[Work request]
Where the records below show a line containing "8. Operand rules.", start copying; end with the line containing "first written in", and copy it too.

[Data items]

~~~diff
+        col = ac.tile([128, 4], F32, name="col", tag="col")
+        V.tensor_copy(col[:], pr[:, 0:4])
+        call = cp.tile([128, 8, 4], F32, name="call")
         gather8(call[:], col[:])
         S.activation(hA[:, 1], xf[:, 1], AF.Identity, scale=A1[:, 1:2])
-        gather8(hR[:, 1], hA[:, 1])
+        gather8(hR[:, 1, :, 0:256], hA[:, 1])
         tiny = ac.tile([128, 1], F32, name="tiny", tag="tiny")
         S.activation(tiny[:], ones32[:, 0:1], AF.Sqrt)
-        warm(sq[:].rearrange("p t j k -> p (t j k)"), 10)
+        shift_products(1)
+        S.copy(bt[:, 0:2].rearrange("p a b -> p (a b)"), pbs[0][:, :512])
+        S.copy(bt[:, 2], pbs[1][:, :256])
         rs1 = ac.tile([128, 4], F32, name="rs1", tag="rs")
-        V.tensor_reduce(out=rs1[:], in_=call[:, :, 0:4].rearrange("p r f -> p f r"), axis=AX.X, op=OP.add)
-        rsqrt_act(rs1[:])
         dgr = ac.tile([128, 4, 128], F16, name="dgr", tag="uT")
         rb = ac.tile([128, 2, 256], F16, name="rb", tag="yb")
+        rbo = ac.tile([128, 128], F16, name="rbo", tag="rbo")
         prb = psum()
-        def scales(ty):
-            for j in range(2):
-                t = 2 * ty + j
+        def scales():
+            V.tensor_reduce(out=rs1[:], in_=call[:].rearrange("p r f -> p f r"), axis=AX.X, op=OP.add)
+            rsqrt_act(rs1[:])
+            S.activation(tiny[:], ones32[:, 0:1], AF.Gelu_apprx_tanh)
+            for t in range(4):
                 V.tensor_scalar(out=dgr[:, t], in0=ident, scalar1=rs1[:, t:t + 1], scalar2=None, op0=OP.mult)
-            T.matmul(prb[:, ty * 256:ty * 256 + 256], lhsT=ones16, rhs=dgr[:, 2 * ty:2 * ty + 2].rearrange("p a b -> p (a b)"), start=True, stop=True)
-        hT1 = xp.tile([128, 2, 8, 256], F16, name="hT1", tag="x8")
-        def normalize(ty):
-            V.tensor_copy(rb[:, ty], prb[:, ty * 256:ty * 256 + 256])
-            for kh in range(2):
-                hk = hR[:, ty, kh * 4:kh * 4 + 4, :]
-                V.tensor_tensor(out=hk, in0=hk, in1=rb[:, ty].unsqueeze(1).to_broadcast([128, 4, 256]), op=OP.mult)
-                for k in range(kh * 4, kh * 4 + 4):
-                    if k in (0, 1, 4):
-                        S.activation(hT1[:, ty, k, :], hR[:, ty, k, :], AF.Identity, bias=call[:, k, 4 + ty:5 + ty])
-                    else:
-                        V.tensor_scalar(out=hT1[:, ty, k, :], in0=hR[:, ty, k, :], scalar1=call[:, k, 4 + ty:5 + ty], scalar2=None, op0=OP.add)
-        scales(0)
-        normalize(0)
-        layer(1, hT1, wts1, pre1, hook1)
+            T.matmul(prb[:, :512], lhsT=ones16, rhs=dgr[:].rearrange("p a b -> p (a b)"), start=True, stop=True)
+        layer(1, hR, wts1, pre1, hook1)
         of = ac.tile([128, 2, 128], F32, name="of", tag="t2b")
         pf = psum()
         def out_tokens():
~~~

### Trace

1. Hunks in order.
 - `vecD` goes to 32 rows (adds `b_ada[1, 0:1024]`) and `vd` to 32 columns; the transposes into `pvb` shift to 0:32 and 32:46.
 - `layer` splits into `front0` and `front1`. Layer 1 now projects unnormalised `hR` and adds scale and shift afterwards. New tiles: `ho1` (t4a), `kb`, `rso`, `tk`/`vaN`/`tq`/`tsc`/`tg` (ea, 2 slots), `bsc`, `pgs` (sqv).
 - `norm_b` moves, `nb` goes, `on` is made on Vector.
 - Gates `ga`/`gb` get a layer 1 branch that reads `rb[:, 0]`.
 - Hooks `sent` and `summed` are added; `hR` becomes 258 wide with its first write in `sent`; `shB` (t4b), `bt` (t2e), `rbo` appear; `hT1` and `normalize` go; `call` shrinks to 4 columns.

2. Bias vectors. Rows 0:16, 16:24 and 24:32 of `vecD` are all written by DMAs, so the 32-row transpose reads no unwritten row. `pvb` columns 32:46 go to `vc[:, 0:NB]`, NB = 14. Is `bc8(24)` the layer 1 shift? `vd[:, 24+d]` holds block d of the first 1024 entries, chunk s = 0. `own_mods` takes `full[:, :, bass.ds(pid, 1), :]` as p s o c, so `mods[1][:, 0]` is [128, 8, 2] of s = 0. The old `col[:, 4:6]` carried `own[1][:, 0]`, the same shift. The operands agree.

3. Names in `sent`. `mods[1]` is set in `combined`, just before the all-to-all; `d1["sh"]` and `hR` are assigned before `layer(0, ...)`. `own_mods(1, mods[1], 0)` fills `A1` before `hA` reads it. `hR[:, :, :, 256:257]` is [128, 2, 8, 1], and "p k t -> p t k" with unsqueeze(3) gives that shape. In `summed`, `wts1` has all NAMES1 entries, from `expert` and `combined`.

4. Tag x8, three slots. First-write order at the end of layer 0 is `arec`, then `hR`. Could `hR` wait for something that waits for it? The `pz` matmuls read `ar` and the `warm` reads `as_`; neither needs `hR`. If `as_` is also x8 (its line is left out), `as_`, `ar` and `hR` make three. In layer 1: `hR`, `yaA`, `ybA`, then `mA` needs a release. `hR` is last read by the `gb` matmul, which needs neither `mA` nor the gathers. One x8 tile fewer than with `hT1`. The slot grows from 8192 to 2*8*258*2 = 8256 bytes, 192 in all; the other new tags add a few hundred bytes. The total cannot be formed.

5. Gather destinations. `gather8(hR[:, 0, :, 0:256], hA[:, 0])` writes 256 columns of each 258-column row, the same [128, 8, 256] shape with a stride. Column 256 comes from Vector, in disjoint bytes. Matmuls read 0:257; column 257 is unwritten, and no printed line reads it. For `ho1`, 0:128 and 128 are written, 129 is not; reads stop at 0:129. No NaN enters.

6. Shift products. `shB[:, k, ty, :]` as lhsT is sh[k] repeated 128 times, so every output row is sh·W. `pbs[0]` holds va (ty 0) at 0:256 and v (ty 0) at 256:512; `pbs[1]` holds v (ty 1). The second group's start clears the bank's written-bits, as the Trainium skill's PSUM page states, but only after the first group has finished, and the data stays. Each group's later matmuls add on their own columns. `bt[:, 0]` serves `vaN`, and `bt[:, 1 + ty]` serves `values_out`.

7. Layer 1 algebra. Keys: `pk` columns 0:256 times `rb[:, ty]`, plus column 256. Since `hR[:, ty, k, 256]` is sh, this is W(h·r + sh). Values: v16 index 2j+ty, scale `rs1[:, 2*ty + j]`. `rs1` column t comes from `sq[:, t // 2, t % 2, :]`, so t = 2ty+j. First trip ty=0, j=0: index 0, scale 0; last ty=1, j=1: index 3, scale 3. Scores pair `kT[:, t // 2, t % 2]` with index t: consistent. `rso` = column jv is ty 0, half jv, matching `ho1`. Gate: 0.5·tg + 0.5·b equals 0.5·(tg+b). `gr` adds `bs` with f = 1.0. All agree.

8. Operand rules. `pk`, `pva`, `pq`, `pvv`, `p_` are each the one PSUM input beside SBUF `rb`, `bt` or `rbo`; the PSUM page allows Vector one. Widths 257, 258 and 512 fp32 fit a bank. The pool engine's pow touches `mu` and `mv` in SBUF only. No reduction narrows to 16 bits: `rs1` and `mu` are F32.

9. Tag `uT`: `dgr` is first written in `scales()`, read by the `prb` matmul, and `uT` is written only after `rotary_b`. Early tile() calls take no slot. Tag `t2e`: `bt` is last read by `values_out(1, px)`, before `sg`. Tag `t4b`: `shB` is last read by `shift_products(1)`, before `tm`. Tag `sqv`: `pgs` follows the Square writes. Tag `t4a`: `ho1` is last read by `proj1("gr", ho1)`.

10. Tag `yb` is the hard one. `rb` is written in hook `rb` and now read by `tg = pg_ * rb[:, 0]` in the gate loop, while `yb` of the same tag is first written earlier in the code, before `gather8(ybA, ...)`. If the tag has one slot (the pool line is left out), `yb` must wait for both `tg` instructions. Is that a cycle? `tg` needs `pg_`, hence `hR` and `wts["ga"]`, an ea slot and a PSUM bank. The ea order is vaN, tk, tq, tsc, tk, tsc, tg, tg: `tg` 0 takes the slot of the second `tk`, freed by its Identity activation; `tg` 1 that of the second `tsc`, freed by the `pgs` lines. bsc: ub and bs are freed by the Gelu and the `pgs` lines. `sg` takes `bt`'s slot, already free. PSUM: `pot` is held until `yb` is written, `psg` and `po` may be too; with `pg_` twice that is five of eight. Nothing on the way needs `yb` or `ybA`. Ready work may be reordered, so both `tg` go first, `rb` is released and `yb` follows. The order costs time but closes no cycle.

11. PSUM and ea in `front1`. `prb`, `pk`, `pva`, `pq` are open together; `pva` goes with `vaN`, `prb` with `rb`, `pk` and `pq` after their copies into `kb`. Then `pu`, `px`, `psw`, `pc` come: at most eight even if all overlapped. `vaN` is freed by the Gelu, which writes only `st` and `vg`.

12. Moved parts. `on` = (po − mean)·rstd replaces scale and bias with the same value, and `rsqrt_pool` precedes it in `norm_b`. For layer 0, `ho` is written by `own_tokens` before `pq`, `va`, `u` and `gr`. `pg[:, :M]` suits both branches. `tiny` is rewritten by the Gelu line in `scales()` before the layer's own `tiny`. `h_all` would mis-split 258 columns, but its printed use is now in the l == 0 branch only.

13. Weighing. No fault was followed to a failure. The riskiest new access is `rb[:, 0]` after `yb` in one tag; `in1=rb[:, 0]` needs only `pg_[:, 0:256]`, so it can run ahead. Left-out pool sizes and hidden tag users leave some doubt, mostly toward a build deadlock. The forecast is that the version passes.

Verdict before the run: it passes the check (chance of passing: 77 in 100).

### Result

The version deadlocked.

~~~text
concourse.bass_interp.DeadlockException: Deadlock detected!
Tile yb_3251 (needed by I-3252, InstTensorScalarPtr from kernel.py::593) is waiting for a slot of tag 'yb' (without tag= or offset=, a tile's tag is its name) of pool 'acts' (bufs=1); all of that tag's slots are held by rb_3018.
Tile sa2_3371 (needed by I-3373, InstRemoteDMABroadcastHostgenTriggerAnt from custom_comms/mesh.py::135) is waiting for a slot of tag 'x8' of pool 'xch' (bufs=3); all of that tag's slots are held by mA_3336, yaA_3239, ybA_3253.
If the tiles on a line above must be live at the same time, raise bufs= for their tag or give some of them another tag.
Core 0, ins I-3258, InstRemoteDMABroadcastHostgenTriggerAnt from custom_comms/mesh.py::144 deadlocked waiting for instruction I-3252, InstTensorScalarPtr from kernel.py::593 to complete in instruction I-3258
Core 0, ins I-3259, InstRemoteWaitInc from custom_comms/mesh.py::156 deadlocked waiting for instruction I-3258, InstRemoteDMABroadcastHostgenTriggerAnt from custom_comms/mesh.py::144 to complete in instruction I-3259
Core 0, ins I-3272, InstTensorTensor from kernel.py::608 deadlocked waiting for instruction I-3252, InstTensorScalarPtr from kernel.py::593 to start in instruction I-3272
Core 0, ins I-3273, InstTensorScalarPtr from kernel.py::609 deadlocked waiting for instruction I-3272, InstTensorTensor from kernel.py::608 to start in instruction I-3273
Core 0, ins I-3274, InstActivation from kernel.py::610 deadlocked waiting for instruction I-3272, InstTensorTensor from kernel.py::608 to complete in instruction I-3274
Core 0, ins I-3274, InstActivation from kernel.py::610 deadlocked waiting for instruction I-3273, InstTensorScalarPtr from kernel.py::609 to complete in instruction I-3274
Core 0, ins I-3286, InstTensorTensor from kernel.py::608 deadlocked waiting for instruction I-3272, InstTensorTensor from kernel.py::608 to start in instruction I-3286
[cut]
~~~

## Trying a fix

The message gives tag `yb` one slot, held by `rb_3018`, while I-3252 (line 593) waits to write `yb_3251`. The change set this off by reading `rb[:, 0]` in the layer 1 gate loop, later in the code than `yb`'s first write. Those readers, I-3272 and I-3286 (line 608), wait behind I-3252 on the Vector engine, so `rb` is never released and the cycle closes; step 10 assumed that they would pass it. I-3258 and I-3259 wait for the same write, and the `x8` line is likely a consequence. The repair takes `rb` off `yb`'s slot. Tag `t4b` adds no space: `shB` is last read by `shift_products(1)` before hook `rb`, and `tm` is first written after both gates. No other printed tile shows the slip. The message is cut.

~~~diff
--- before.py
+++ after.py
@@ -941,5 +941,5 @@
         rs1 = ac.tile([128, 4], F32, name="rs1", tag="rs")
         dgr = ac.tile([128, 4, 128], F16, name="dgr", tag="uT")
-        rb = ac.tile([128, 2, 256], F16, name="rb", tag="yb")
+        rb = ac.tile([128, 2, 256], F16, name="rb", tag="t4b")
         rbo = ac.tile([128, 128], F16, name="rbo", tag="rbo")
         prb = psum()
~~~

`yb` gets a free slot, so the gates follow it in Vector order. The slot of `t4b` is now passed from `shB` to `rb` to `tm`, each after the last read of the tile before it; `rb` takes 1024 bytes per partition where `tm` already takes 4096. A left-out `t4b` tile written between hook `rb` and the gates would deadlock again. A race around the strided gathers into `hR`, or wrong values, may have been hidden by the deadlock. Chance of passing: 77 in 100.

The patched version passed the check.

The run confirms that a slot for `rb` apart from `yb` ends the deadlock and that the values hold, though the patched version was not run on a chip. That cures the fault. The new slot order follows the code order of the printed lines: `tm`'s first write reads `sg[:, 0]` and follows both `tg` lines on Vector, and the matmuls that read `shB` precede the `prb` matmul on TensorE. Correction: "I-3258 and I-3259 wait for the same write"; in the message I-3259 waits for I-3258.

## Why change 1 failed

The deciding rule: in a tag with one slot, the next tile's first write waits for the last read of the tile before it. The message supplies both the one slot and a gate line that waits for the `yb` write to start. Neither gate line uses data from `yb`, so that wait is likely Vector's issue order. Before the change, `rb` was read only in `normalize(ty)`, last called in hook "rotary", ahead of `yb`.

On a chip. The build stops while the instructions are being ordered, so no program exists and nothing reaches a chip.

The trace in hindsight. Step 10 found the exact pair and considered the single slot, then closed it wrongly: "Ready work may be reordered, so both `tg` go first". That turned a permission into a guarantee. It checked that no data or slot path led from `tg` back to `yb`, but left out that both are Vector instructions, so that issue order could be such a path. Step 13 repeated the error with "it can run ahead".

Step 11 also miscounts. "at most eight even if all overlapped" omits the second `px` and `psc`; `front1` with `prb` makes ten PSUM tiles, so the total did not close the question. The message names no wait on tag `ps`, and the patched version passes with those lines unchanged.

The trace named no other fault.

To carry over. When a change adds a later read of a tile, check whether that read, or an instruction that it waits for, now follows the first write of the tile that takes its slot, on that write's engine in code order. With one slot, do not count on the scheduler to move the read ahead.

[Solved problem]
8. Operand rules. `pk`, `pva`, `pq`, `pvv`, `p_` are each the one PSUM input beside SBUF `rb`, `bt` or `rbo`; the PSUM page allows Vector one. Widths 257, 258 and 512 fp32 fit a bank. The pool engine's pow touches `mu` and `mv` in SBUF only. No reduction narrows to 16 bits: `rs1` and `mu` are F32.

9. Tag `uT`: `dgr` is first written in `scales()`, read by the `prb` matmul, and `uT` is written only after `rotary_b`. Early tile() calls take no slot. Tag `t2e`: `bt` is last read by `values_out(1, px)`, before `sg`. Tag `t4b`: `shB` is last read by `shift_products(1)`, before `tm`. Tag `sqv`: `pgs` follows the Square writes. Tag `t4a`: `ho1` is last read by `proj1("gr", ho1)`.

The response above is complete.